╔══

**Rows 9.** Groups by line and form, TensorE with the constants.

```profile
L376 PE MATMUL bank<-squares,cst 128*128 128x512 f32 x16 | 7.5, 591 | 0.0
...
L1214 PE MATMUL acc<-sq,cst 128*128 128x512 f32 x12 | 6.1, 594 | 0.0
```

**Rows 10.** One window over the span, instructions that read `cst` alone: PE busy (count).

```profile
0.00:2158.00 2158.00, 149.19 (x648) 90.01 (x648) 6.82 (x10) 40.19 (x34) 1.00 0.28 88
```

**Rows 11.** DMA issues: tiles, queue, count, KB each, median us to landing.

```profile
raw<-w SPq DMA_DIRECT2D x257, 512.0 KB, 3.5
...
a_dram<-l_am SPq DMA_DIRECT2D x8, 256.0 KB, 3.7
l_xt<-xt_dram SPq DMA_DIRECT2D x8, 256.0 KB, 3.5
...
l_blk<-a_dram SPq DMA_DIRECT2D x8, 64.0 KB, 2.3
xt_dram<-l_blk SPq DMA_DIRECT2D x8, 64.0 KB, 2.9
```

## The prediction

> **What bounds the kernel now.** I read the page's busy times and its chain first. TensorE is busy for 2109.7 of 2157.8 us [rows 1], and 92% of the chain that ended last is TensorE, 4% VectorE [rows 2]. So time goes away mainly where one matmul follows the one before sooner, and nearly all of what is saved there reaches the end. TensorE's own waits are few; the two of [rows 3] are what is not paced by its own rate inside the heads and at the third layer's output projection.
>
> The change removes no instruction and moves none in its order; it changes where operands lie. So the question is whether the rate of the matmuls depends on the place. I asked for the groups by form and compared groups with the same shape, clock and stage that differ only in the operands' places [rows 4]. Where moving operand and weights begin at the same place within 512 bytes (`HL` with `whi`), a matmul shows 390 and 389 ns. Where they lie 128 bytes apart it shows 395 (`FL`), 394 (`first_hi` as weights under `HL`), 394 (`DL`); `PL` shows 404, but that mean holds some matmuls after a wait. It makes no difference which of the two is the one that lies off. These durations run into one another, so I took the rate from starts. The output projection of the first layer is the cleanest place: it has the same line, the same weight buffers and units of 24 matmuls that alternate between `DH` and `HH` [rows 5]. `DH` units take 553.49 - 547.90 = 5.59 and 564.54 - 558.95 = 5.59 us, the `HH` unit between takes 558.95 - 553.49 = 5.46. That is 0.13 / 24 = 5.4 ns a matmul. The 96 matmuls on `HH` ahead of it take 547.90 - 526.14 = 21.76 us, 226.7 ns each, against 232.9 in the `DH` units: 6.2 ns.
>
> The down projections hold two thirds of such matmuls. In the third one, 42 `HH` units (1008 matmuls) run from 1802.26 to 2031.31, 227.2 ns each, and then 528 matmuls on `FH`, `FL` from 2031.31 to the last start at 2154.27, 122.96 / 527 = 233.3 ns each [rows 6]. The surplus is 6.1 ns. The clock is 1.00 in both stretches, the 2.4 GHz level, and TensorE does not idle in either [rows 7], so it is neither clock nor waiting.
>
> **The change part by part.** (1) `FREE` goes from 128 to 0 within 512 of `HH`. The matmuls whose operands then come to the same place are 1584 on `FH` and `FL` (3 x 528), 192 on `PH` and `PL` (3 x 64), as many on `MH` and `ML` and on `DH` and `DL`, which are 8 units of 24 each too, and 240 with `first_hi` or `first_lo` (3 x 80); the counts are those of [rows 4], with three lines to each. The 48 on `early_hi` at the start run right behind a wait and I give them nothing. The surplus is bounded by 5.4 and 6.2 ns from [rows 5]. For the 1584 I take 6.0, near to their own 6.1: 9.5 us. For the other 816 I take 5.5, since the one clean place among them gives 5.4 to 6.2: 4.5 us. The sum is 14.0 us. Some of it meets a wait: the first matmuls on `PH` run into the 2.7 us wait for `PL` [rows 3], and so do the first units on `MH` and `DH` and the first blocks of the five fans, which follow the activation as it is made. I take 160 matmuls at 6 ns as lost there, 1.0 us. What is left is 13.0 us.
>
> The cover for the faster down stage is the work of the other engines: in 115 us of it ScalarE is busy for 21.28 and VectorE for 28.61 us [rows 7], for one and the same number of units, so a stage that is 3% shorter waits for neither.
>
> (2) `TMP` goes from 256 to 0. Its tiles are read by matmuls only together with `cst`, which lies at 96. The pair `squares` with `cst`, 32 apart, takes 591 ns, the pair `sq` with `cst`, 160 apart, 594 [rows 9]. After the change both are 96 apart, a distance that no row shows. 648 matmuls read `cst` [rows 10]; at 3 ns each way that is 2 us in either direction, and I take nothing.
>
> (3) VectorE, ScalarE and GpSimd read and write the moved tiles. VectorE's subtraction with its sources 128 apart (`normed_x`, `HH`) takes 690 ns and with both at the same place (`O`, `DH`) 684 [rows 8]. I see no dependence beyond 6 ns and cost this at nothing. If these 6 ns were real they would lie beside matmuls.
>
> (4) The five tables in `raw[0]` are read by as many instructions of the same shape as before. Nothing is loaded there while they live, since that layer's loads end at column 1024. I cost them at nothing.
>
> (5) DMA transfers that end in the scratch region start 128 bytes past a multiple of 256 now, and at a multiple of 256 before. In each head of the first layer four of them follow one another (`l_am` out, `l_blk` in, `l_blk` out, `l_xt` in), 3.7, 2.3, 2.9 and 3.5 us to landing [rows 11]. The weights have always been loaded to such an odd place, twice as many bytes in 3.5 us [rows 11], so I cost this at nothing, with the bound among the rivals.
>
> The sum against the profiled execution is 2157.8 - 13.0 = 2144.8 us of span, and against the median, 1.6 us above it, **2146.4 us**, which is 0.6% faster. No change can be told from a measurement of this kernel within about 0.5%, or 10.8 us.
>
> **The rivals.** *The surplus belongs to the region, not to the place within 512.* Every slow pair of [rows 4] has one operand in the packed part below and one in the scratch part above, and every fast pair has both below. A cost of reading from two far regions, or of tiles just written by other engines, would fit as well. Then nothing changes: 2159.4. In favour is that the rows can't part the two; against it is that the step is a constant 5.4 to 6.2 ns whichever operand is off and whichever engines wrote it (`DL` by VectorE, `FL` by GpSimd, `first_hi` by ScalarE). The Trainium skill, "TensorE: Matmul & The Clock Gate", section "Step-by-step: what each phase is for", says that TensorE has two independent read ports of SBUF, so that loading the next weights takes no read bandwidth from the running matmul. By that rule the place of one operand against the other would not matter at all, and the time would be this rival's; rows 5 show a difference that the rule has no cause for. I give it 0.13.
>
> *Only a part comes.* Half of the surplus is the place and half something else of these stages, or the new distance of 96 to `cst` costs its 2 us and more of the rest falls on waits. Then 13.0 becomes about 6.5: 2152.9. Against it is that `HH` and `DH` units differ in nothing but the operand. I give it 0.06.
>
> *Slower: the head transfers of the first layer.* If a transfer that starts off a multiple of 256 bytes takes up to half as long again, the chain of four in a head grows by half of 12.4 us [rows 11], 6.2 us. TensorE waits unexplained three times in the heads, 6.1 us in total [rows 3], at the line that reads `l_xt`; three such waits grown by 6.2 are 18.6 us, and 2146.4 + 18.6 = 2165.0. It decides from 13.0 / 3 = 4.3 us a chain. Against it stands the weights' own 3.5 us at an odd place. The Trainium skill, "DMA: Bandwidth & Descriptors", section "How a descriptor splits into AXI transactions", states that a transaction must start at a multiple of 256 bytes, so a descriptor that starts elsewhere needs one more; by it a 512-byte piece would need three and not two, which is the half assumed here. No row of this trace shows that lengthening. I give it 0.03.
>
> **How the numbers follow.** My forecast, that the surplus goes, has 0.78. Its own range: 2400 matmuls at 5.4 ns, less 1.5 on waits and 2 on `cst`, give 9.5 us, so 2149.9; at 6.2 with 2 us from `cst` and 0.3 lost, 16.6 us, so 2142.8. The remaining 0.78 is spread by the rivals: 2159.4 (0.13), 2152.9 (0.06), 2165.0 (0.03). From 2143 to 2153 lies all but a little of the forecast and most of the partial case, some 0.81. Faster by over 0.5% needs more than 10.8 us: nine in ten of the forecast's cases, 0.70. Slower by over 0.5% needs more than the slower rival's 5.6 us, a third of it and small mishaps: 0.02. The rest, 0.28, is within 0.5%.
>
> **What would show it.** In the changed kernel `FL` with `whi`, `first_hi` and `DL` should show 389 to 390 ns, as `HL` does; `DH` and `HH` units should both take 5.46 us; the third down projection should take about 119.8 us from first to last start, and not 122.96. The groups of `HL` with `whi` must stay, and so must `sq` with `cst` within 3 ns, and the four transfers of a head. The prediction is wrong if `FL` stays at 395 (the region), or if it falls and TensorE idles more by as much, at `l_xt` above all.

╚══

WORK REQUIRED: Print only the lines that run from the start of the listing to the line bearing "## The prediction"; please keep the first line and that last one, exactly as they appear.

SOLUTION TO THE PROBLEM:
**Rows 9.** Groups by line and form, TensorE with the constants.

```profile
L376 PE MATMUL bank<-squares,cst 128*128 128x512 f32 x16 | 7.5, 591 | 0.0
...
L1214 PE MATMUL acc<-sq,cst 128*128 128x512 f32 x12 | 6.1, 594 | 0.0
```

**Rows 10.** One window over the span, instructions that read `cst` alone: PE busy (count).

```profile
0.00:2158.00 2158.00, 149.19 (x648) 90.01 (x648) 6.82 (x10) 40.19 (x34) 1.00 0.28 88
```

**Rows 11.** DMA issues: tiles, queue, count, KB each, median us to landing.

```profile
raw<-w SPq DMA_DIRECT2D x257, 512.0 KB, 3.5
...
a_dram<-l_am SPq DMA_DIRECT2D x8, 256.0 KB, 3.7
l_xt<-xt_dram SPq DMA_DIRECT2D x8, 256.0 KB, 3.5
...
l_blk<-a_dram SPq DMA_DIRECT2D x8, 64.0 KB, 2.3
xt_dram<-l_blk SPq DMA_DIRECT2D x8, 64.0 KB, 2.9
```

## The prediction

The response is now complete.